ACTIVITY
What do the lines say from the start of the entries through the one containing "k outputs in"? Repeat them exactly.

EXTRACTED DATA

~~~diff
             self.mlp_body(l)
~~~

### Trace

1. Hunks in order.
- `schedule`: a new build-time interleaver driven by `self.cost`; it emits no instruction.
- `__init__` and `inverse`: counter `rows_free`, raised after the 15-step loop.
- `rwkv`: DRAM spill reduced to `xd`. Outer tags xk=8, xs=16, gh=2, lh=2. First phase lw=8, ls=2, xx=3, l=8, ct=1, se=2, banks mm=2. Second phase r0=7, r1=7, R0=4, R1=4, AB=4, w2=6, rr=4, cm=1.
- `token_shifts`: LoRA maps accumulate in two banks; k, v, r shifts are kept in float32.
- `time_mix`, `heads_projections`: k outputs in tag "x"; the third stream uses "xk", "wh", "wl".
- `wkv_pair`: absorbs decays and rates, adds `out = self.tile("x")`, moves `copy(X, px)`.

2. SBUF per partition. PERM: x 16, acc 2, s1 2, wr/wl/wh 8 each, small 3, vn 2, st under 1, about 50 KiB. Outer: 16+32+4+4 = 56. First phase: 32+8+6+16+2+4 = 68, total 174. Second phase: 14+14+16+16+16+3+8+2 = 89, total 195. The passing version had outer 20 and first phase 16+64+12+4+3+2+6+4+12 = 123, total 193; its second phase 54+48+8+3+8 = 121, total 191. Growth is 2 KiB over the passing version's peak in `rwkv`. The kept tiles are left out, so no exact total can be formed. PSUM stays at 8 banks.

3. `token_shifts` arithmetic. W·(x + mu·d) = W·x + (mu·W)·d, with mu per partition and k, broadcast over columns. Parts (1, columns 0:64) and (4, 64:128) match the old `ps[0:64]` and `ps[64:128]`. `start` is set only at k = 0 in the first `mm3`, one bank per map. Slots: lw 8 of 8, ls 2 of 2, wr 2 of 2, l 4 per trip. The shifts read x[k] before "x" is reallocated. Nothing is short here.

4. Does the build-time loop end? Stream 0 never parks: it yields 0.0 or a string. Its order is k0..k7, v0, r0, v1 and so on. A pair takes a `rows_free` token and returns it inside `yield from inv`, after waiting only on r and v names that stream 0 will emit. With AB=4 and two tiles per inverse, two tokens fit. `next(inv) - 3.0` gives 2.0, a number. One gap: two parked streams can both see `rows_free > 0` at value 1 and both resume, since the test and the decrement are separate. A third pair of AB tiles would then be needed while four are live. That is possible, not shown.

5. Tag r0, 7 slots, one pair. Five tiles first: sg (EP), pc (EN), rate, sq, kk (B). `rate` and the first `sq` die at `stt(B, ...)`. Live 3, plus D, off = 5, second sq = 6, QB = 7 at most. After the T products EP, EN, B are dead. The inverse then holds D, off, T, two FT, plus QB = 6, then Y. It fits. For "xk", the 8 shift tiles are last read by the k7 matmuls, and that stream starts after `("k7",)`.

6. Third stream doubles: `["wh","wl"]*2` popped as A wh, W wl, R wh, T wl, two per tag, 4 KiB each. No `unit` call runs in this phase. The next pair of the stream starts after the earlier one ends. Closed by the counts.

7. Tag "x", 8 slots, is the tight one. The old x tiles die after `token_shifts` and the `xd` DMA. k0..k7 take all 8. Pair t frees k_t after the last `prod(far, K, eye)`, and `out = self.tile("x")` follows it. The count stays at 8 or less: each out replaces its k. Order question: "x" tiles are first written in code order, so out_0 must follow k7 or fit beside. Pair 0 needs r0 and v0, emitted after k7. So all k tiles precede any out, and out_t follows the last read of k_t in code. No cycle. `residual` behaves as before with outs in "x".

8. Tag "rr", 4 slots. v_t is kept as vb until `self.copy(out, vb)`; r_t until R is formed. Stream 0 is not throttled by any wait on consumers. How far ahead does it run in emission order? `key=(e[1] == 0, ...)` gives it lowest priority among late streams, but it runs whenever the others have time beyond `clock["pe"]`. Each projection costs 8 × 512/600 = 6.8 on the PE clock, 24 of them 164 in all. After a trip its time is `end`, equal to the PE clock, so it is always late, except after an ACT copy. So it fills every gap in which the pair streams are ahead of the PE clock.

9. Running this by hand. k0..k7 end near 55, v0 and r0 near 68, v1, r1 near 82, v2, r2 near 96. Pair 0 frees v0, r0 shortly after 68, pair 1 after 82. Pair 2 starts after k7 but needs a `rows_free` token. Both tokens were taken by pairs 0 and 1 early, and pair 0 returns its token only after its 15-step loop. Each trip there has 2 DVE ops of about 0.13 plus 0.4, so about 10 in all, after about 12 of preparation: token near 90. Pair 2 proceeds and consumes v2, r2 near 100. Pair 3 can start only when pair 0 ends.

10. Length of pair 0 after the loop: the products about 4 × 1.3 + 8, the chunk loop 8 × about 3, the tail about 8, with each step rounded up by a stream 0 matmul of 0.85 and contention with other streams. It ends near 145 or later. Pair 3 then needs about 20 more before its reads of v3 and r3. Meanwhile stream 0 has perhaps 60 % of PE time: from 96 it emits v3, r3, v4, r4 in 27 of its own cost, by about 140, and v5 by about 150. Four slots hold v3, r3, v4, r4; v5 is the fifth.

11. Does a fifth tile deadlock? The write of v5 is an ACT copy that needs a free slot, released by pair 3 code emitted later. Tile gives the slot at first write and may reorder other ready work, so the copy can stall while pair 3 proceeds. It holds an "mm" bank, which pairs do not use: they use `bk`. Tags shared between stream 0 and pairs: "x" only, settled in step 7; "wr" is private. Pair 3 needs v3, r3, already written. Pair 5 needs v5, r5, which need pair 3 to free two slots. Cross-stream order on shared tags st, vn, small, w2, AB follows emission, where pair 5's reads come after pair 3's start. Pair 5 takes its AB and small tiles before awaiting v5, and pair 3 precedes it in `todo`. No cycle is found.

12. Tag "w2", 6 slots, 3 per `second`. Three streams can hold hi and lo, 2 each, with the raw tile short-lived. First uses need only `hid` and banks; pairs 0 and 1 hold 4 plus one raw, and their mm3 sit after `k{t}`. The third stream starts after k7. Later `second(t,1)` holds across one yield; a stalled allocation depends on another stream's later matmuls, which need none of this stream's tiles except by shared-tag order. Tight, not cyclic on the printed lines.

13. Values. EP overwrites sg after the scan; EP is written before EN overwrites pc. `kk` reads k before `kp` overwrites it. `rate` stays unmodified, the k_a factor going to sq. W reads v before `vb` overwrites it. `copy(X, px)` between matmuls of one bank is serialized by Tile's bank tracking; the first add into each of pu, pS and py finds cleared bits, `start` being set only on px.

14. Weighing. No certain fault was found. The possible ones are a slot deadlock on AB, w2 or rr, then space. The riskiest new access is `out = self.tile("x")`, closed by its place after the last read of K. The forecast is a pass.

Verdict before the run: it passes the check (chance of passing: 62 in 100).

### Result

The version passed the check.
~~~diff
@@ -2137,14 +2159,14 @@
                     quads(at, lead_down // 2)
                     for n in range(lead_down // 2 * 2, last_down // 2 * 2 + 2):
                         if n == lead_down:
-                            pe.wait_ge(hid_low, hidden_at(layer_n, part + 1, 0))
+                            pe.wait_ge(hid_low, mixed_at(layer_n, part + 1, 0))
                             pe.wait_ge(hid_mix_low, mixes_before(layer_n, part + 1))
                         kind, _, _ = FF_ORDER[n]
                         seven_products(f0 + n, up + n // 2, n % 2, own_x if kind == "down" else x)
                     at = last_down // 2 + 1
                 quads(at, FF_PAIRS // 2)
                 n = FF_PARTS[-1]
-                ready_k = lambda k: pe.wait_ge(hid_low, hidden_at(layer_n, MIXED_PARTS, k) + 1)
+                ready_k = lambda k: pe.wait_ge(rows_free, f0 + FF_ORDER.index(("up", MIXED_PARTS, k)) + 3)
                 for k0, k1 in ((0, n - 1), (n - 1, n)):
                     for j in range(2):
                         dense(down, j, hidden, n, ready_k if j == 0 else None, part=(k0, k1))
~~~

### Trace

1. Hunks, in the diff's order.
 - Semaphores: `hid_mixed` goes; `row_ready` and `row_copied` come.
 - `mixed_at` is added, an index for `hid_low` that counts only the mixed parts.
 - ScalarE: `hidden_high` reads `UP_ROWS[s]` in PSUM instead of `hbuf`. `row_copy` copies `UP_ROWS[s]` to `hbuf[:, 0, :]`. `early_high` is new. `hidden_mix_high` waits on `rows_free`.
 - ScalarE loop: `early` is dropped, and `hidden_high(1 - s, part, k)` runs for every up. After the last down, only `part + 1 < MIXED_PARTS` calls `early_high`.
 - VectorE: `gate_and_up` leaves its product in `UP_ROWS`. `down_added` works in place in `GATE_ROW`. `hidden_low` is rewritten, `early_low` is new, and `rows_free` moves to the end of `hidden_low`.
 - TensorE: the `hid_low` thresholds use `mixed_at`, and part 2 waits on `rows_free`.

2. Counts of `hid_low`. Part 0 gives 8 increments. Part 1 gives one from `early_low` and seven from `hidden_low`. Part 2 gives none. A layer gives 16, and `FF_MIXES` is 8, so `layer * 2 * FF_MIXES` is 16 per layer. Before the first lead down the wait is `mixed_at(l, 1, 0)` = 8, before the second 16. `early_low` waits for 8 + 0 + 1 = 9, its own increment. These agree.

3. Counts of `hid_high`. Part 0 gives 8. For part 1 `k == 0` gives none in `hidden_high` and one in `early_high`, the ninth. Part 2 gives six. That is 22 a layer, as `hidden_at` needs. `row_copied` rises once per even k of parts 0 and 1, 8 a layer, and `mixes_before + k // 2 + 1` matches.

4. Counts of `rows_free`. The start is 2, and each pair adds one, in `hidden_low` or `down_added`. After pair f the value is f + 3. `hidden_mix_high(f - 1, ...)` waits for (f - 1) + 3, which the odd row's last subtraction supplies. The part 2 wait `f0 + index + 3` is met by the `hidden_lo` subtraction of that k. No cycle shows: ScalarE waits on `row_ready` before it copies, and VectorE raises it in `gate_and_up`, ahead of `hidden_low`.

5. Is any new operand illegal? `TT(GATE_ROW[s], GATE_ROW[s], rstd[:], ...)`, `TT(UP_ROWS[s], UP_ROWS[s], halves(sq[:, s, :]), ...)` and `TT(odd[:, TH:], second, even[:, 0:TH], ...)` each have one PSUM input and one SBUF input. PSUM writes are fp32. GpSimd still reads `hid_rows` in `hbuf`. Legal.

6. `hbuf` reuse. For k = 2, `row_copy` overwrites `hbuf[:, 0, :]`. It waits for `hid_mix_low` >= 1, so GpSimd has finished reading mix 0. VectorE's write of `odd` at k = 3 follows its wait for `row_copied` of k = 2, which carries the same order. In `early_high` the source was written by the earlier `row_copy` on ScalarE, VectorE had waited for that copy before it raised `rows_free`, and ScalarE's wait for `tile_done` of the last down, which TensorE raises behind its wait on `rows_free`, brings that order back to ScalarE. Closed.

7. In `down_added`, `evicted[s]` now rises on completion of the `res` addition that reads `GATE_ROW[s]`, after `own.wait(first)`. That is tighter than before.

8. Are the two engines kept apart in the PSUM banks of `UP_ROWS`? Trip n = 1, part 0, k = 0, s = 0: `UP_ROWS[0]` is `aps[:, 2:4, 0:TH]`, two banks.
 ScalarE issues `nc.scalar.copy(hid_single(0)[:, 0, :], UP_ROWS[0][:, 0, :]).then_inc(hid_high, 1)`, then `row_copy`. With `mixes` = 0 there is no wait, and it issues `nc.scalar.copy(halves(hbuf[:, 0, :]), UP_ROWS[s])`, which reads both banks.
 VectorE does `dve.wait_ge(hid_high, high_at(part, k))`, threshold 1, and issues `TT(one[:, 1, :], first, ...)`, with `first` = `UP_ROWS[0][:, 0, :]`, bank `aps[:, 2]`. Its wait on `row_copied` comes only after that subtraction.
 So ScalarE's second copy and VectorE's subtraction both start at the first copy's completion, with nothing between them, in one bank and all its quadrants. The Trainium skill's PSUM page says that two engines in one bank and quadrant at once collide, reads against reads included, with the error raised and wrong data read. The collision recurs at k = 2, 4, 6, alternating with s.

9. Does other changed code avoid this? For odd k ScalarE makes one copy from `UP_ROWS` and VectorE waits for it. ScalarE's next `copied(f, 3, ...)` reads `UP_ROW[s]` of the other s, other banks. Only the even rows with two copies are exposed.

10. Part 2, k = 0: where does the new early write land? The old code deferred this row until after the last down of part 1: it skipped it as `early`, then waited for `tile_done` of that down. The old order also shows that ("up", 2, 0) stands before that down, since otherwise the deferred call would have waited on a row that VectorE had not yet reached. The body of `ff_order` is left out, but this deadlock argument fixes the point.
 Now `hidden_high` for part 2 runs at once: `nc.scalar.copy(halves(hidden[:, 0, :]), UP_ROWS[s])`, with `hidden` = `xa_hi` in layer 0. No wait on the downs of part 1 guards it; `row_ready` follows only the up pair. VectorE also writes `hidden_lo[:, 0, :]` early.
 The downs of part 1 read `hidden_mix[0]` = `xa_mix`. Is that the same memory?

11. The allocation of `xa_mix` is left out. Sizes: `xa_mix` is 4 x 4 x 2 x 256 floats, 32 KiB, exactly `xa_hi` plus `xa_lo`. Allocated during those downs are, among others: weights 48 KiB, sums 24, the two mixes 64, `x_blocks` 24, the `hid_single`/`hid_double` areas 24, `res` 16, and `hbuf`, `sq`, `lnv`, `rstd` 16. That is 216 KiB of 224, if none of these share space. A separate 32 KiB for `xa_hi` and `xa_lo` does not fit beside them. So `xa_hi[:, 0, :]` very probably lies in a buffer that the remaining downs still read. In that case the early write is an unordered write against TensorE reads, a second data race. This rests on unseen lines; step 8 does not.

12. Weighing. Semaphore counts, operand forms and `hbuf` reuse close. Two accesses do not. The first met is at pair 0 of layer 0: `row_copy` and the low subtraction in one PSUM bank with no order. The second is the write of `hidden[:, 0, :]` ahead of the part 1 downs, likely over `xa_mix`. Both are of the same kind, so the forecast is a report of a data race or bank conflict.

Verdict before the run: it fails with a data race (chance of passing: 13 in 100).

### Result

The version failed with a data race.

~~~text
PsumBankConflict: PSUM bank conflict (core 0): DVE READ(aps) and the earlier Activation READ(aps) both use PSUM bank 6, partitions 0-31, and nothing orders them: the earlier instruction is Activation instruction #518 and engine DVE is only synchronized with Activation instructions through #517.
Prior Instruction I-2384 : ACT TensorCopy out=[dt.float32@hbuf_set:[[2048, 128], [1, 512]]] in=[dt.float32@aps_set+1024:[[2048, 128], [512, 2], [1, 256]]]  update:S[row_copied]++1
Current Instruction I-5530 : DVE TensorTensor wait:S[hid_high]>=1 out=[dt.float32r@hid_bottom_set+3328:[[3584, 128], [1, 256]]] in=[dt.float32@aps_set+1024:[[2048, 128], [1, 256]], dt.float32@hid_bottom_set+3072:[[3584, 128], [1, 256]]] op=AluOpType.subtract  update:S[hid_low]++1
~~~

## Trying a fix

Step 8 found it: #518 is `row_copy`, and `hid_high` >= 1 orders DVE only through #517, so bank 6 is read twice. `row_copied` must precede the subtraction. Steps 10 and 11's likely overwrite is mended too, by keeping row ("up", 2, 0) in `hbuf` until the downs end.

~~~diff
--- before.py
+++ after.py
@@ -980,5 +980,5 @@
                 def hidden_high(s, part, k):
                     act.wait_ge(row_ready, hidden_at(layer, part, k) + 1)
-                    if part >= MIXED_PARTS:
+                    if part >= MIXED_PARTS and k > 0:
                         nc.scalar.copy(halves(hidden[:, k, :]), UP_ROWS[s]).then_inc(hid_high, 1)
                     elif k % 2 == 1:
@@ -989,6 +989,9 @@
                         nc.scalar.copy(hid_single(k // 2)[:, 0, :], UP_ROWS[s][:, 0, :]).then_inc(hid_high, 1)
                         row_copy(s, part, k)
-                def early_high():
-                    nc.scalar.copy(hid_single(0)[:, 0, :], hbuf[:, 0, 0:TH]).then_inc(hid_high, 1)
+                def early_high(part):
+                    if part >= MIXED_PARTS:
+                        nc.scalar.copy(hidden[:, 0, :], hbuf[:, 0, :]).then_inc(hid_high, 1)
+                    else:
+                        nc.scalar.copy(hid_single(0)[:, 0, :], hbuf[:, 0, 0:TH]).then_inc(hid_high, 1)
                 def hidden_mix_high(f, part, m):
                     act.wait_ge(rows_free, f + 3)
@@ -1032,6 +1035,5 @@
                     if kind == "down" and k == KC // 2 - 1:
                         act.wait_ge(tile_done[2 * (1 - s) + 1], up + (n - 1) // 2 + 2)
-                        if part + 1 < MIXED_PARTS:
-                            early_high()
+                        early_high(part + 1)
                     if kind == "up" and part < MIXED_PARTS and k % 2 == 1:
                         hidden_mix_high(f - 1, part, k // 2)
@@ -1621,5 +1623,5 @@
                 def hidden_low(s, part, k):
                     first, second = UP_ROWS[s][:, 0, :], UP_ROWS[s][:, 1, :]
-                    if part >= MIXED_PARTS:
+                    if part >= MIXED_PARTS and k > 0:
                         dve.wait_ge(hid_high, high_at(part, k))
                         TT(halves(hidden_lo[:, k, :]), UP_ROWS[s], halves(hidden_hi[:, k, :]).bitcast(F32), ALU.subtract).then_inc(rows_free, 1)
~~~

SOLUTION TO THE PROBLEM
~~~diff
             self.mlp_body(l)
~~~

### Trace

1. Hunks in order.
- `schedule`: a new build-time interleaver driven by `self.cost`; it emits no instruction.
- `__init__` and `inverse`: counter `rows_free`, raised after the 15-step loop.
- `rwkv`: DRAM spill reduced to `xd`. Outer tags xk=8, xs=16, gh=2, lh=2. First phase lw=8, ls=2, xx=3, l=8, ct=1, se=2, banks mm=2. Second phase r0=7, r1=7, R0=4, R1=4, AB=4, w2=6, rr=4, cm=1.
- `token_shifts`: LoRA maps accumulate in two banks; k, v, r shifts are kept in float32.
- `time_mix`, `heads_projections`: k outputs in tag "x"; the third stream uses "xk", "wh", "wl".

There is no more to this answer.